WHAT YOU WILL DO:
Of the records that follow, copy only the lines from the line containing "775.3 us (70%) |" to the line containing "Run time went up by 0.69%.", both included, exactly as written.

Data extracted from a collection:
----
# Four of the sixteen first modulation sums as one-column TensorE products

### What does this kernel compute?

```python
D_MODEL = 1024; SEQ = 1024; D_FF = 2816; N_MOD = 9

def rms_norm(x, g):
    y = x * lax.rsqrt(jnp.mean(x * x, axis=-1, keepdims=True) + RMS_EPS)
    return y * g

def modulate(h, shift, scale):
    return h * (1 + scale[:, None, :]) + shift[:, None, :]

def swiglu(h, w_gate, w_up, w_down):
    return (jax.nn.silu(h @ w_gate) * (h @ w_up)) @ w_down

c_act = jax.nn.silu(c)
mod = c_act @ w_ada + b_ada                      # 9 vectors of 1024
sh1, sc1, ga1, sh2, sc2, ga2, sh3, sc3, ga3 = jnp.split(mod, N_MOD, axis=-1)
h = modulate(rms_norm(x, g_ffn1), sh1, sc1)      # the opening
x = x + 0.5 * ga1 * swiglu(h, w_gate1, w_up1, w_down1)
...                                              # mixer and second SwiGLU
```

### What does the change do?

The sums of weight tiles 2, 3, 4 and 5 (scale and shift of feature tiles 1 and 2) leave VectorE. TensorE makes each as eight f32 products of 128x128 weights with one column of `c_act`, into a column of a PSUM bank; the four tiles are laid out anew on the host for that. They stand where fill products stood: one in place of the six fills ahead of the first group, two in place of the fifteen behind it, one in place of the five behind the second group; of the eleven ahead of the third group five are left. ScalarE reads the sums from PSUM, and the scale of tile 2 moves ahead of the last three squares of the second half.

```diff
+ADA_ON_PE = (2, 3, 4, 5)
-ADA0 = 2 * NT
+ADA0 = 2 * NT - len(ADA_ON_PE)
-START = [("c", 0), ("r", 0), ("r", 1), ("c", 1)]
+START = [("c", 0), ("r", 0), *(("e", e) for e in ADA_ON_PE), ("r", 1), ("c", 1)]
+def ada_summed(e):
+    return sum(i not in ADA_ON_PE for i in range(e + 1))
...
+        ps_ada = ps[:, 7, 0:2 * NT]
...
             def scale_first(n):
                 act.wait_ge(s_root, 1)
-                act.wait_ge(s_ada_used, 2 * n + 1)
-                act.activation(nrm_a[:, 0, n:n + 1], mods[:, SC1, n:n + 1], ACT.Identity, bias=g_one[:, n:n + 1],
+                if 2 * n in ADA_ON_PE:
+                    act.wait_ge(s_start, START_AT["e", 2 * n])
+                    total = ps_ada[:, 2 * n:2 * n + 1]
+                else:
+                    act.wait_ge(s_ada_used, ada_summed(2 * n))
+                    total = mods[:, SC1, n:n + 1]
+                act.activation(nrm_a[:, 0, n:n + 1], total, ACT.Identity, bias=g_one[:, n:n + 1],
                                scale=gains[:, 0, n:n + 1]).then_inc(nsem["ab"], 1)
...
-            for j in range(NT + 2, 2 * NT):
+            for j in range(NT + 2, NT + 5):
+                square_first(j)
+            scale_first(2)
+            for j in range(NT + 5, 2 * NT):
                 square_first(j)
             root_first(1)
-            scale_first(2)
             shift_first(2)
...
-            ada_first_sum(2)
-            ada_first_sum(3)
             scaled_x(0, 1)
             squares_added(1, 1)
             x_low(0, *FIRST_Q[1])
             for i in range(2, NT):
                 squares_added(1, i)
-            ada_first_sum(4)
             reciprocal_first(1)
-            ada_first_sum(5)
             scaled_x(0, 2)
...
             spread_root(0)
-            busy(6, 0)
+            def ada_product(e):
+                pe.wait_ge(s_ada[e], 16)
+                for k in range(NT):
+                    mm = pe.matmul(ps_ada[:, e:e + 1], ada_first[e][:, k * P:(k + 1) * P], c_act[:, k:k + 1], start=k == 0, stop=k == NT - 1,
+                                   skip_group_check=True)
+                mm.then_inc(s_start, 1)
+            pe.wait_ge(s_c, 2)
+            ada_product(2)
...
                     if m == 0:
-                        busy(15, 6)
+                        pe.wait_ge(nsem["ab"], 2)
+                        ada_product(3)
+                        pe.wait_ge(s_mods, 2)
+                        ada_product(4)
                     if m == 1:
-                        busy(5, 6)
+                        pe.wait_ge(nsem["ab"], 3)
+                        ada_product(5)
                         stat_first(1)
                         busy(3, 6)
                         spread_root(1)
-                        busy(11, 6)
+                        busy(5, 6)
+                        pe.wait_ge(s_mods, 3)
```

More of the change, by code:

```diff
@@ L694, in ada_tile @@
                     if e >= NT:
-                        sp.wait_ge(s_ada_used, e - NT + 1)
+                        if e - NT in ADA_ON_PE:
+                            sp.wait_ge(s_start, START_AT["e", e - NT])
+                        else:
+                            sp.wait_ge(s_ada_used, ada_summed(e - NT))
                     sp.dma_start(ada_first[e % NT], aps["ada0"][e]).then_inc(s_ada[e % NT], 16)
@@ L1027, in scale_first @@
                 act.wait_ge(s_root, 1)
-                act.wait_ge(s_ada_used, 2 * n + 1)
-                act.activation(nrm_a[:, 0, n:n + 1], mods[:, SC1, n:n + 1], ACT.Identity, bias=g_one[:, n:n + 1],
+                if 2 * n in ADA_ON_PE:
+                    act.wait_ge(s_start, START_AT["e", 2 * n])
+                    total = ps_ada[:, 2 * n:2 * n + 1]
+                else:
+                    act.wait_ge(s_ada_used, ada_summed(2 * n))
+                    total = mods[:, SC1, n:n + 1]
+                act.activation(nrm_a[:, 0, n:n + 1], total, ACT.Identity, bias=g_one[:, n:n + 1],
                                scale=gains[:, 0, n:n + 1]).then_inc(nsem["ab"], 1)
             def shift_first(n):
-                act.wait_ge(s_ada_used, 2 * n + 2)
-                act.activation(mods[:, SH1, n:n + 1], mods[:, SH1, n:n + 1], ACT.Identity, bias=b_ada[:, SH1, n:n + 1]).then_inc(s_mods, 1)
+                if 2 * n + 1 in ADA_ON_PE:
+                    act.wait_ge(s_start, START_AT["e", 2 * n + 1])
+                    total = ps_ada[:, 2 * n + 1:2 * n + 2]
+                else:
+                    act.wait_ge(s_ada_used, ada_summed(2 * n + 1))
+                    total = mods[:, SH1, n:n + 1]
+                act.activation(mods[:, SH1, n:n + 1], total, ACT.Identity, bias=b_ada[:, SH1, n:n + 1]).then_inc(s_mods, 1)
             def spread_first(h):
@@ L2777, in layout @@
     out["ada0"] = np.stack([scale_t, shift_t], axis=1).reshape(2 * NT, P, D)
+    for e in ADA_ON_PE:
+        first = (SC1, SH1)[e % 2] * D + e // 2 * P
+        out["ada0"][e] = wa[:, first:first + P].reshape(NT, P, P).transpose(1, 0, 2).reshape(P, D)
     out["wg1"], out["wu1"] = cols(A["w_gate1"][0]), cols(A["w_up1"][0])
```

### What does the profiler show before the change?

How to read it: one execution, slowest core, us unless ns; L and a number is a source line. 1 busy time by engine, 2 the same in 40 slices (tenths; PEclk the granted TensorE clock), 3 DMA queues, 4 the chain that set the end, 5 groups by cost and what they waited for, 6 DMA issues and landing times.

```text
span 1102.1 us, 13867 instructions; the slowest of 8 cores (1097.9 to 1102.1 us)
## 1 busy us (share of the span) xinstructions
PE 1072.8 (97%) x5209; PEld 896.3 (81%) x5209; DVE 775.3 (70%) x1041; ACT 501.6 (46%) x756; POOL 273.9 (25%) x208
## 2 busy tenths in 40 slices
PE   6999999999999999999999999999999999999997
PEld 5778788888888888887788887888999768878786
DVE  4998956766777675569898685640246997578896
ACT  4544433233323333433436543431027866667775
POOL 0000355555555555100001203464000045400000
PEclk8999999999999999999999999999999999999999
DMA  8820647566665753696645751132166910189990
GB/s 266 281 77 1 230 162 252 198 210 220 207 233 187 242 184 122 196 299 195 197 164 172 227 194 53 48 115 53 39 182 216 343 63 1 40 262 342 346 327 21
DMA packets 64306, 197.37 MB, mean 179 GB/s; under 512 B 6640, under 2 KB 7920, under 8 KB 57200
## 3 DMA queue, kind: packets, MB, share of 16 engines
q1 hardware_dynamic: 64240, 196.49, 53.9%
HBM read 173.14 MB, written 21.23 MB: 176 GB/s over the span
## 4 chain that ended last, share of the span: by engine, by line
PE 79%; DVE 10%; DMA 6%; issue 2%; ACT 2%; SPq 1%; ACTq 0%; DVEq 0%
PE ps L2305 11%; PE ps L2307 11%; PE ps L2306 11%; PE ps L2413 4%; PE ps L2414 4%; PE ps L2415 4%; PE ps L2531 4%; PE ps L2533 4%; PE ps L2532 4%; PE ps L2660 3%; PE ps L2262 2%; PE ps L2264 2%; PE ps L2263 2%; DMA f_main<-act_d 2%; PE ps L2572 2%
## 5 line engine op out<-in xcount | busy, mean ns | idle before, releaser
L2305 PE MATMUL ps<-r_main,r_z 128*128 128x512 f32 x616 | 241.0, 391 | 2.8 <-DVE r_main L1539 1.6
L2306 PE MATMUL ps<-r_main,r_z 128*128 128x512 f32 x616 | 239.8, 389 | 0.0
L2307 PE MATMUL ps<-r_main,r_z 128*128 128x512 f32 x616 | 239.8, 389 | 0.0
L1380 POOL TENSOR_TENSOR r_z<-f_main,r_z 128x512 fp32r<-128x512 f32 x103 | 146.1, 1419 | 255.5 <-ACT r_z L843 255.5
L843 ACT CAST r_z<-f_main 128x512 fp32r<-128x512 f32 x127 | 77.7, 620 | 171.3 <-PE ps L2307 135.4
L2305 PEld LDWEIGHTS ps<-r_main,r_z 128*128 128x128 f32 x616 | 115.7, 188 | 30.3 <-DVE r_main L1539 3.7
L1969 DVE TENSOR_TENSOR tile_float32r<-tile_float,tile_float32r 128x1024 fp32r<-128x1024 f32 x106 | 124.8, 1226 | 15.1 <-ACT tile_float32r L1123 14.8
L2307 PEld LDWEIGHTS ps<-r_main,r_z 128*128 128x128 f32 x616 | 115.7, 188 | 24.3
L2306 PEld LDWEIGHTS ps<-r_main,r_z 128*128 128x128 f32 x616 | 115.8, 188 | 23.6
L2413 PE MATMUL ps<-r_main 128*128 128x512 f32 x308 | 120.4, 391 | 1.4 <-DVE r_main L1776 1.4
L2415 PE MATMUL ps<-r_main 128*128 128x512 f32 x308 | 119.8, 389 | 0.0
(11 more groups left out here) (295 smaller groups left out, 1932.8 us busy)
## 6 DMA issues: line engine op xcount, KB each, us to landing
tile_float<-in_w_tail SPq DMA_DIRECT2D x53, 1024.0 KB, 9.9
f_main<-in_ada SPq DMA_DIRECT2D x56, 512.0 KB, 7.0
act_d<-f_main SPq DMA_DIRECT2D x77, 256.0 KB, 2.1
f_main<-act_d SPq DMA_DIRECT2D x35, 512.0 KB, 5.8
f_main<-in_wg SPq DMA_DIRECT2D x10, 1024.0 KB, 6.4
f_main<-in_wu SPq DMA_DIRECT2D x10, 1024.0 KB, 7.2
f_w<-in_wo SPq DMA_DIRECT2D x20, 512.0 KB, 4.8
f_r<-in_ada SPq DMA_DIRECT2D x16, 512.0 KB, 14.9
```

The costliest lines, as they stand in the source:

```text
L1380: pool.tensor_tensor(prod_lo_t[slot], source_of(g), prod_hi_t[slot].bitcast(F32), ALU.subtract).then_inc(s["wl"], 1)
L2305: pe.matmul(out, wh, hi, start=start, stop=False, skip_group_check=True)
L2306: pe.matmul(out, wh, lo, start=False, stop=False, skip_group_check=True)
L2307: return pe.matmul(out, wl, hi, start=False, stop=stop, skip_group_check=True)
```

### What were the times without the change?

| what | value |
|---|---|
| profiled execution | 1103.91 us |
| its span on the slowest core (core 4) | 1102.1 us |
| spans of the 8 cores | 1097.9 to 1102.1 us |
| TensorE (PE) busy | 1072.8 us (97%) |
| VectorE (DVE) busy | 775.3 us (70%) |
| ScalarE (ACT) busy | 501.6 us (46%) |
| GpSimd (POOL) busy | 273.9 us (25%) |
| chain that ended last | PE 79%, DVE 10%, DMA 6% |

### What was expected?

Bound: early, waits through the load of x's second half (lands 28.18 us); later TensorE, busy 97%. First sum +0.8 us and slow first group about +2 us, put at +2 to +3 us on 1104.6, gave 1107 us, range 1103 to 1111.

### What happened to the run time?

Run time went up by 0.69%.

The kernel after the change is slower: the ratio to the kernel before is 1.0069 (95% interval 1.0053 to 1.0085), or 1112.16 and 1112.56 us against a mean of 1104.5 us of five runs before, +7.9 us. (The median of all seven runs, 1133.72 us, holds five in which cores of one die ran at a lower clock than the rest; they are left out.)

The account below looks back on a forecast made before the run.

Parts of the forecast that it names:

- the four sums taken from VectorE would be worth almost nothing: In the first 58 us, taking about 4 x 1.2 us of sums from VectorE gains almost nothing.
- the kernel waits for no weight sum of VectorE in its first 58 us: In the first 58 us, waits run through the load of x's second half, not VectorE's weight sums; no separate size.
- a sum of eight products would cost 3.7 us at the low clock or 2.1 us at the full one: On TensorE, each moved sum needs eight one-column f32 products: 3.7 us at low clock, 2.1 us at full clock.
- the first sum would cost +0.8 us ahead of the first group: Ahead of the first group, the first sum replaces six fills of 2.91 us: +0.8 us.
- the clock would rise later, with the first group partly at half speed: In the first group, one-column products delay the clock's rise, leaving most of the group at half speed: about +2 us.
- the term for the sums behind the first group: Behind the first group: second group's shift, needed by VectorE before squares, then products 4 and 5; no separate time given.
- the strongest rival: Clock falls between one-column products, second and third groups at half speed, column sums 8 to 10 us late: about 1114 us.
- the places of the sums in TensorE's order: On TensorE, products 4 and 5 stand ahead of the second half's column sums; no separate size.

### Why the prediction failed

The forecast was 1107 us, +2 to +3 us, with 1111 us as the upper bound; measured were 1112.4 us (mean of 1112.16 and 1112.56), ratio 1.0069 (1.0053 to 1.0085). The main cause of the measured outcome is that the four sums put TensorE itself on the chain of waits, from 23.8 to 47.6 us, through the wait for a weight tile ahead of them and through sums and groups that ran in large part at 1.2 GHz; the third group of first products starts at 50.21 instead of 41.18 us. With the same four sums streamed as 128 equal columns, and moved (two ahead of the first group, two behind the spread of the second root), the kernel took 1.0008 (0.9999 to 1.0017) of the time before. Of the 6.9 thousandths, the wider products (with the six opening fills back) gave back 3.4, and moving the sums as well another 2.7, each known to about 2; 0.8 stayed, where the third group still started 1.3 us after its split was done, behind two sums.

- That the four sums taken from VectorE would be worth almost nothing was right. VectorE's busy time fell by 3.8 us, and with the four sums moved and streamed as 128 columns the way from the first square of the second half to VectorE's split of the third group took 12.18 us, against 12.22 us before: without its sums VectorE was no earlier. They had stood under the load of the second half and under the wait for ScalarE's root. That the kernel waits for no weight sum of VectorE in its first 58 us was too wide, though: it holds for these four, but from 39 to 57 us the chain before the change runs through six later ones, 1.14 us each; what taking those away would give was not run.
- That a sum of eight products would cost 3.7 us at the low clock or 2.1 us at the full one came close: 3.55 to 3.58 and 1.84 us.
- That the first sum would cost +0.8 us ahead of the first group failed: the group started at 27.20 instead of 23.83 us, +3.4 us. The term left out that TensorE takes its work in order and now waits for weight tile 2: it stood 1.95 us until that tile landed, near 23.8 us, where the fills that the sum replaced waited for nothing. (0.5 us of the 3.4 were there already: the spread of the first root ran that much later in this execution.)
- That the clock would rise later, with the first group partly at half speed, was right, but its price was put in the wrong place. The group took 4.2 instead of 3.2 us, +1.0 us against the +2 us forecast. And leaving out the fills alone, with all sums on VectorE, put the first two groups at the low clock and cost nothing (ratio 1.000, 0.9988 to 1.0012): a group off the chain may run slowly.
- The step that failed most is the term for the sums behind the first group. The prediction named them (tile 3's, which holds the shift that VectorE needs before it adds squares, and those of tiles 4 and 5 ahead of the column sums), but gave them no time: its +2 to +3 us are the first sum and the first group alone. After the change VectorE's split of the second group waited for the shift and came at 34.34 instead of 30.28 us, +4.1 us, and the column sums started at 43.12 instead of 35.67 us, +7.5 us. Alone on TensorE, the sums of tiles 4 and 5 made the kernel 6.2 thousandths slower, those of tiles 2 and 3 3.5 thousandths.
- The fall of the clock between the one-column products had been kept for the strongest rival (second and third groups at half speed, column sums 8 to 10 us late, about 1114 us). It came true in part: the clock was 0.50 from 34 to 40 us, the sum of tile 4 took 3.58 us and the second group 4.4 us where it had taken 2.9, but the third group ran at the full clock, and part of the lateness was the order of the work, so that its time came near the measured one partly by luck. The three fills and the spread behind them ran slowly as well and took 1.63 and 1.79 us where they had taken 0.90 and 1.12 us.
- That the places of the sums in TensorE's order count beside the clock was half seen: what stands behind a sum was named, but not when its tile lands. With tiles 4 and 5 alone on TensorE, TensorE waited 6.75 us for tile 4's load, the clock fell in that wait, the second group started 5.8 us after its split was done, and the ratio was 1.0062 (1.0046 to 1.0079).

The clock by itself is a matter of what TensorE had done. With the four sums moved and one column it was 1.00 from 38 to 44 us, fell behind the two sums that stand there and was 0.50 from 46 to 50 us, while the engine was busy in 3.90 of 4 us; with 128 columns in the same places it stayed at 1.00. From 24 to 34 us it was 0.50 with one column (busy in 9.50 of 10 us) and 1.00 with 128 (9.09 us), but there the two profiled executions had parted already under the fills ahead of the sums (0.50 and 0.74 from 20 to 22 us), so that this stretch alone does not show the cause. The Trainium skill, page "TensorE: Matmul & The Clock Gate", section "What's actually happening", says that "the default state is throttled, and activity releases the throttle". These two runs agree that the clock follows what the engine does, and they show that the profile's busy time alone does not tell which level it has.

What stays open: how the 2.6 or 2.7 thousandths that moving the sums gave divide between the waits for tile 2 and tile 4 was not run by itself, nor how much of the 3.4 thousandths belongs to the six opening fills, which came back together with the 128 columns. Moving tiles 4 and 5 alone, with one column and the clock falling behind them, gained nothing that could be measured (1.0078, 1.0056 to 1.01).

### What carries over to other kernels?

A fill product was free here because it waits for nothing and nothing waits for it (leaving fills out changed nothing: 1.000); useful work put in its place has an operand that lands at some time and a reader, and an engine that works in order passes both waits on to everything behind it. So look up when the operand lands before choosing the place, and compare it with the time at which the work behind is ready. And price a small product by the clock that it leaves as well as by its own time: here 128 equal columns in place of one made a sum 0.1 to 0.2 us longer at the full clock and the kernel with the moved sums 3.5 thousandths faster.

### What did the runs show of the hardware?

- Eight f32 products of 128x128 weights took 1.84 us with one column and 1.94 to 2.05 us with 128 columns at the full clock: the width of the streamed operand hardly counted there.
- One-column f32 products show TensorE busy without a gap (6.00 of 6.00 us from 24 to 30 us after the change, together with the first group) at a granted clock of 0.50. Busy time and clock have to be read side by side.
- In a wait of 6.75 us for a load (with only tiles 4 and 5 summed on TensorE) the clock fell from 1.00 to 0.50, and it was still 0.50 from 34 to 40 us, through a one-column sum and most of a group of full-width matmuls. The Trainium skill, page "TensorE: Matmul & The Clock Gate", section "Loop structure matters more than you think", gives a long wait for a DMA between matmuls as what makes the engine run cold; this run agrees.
----
ANSWER BELOW:
| VectorE (DVE) busy | 775.3 us (70%) |
| ScalarE (ACT) busy | 501.6 us (46%) |
| GpSimd (POOL) busy | 273.9 us (25%) |
| chain that ended last | PE 79%, DVE 10%, DMA 6% |

### What was expected?

Bound: early, waits through the load of x's second half (lands 28.18 us); later TensorE, busy 97%. First sum +0.8 us and slow first group about +2 us, put at +2 to +3 us on 1104.6, gave 1107 us, range 1103 to 1111.

### What happened to the run time?

Run time went up by 0.69%.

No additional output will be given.